■ **INSTRUCTIONS FOR THE TASK**:
Work through the records below and copy every line that includes "more".

■ **INPUT FOR THIS TASK**:
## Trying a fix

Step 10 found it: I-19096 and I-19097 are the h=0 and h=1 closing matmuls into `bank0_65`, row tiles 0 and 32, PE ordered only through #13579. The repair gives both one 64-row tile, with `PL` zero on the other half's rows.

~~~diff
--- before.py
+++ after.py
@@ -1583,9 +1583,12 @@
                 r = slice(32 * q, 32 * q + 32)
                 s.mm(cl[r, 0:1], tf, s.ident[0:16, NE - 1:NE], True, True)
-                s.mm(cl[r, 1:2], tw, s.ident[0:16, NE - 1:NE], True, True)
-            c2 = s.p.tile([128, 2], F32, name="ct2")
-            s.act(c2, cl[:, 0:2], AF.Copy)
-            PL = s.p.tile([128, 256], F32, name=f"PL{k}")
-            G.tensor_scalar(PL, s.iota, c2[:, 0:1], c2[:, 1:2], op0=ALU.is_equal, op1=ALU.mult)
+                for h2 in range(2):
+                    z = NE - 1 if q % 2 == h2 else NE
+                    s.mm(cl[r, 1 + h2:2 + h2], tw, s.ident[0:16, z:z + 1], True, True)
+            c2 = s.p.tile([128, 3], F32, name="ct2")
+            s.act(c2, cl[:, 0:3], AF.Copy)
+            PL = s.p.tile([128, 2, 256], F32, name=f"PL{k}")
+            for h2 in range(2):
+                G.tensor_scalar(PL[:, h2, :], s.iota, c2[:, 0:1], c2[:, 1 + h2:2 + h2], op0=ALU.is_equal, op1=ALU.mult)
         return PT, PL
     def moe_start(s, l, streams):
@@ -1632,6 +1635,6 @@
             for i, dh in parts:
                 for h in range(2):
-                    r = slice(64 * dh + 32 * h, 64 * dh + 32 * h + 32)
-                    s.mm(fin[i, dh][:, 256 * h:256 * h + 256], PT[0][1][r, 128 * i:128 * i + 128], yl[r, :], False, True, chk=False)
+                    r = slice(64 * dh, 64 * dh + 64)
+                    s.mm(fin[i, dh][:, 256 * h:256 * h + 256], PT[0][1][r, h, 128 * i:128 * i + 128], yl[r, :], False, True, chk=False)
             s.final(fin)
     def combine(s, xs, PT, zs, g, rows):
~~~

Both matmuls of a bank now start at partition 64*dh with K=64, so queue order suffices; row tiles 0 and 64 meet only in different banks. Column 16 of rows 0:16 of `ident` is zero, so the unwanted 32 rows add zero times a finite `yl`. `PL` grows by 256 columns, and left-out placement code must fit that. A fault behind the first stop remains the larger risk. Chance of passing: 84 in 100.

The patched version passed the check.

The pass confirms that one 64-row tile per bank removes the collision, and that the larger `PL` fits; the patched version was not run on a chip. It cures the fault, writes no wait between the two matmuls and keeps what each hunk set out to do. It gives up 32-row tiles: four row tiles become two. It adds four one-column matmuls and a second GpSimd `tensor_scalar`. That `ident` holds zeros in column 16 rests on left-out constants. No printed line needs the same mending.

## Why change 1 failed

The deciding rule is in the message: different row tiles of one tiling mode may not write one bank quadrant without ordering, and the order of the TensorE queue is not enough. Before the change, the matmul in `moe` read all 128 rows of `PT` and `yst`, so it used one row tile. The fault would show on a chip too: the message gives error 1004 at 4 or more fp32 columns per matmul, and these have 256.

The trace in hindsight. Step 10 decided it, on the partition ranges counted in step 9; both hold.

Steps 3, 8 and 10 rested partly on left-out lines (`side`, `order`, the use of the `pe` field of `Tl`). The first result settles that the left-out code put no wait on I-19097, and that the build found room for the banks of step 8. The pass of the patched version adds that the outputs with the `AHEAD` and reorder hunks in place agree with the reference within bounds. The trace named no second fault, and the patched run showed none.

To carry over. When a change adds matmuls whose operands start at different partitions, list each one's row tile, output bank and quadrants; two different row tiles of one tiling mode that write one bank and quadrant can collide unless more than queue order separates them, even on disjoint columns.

■ **ANSWER SPACE**:
The deciding rule is in the message: different row tiles of one tiling mode may not write one bank quadrant without ordering, and the order of the TensorE queue is not enough. Before the change, the matmul in `moe` read all 128 rows of `PT` and `yst`, so it used one row tile. The fault would show on a chip too: the message gives error 1004 at 4 or more fp32 columns per matmul, and these have 256.
To carry over. When a change adds matmuls whose operands start at different partitions, list each one's row tile, output bank and quadrants; two different row tiles of one tiling mode that write one bank and quadrant can collide unless more than queue order separates them, even on disjoint columns.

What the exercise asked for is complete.